● **Your objective**: Whichever lines include the word "chunkb", copy them as they appear in the data.

Records from a data source
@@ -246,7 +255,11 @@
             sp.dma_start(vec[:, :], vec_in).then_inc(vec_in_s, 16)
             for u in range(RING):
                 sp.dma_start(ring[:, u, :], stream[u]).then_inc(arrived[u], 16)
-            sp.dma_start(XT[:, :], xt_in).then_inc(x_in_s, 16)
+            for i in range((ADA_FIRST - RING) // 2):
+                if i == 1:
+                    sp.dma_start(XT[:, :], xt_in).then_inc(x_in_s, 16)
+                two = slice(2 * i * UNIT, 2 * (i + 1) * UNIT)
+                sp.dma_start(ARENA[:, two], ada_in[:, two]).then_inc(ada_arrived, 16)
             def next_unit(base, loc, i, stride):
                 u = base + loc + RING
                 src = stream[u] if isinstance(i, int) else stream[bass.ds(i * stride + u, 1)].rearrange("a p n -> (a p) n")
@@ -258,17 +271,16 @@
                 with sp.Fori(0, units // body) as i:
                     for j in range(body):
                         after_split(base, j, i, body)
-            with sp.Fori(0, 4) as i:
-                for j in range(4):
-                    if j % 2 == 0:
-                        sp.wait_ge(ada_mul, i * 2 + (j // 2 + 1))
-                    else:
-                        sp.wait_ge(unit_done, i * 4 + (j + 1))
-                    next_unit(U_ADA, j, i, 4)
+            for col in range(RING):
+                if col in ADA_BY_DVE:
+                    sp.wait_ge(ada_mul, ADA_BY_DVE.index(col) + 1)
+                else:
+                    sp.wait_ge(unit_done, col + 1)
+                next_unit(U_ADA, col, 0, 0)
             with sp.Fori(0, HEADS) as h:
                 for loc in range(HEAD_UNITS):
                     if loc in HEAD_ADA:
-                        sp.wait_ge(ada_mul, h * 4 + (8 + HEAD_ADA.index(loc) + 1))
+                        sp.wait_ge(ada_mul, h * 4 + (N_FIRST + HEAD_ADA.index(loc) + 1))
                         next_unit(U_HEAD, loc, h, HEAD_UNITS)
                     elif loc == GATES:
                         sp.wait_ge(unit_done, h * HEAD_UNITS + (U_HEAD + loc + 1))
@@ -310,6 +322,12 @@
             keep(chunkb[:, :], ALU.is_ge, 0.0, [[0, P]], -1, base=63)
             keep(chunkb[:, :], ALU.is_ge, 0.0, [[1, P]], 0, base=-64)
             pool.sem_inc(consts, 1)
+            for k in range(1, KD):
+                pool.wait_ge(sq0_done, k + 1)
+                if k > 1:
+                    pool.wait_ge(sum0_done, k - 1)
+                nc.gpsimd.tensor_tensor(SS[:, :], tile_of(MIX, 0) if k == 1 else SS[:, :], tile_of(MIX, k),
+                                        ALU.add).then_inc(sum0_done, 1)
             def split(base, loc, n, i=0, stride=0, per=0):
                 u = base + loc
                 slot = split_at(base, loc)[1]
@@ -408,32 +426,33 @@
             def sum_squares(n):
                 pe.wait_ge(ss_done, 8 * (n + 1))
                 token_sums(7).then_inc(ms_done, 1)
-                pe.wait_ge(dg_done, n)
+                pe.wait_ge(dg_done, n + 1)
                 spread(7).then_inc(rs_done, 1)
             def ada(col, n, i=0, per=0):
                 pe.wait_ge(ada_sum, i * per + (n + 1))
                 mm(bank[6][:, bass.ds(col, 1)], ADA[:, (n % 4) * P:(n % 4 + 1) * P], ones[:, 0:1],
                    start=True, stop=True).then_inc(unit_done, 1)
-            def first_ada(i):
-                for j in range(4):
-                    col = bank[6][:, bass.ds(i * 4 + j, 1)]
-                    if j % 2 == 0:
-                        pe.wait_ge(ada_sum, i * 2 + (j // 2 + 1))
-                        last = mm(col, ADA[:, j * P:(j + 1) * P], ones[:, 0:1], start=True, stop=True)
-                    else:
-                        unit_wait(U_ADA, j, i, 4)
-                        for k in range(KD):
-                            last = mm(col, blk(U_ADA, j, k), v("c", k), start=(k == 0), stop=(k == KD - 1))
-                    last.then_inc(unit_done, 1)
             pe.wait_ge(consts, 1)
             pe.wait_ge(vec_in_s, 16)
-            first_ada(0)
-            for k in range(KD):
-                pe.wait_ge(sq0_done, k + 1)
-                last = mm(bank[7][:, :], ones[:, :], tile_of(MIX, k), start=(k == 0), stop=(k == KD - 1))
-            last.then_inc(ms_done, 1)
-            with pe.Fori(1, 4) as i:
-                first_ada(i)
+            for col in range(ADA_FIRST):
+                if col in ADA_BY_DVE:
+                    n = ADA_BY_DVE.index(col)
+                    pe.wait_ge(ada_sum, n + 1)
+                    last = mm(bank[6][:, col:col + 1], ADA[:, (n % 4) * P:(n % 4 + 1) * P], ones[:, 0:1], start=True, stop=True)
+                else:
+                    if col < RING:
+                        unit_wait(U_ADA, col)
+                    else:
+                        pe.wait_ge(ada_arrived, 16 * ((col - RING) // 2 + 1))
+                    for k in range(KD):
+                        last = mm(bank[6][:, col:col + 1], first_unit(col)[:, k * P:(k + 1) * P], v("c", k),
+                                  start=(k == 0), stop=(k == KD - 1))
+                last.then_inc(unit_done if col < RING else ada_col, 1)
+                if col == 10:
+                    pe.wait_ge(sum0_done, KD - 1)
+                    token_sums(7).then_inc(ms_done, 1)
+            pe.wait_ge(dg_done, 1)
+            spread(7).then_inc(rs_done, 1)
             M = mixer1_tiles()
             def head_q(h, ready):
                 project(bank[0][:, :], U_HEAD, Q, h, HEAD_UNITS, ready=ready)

● **Solution below**:
             keep(chunkb[:, :], ALU.is_ge, 0.0, [[0, P]], -1, base=63)
             keep(chunkb[:, :], ALU.is_ge, 0.0, [[1, P]], 0, base=-64)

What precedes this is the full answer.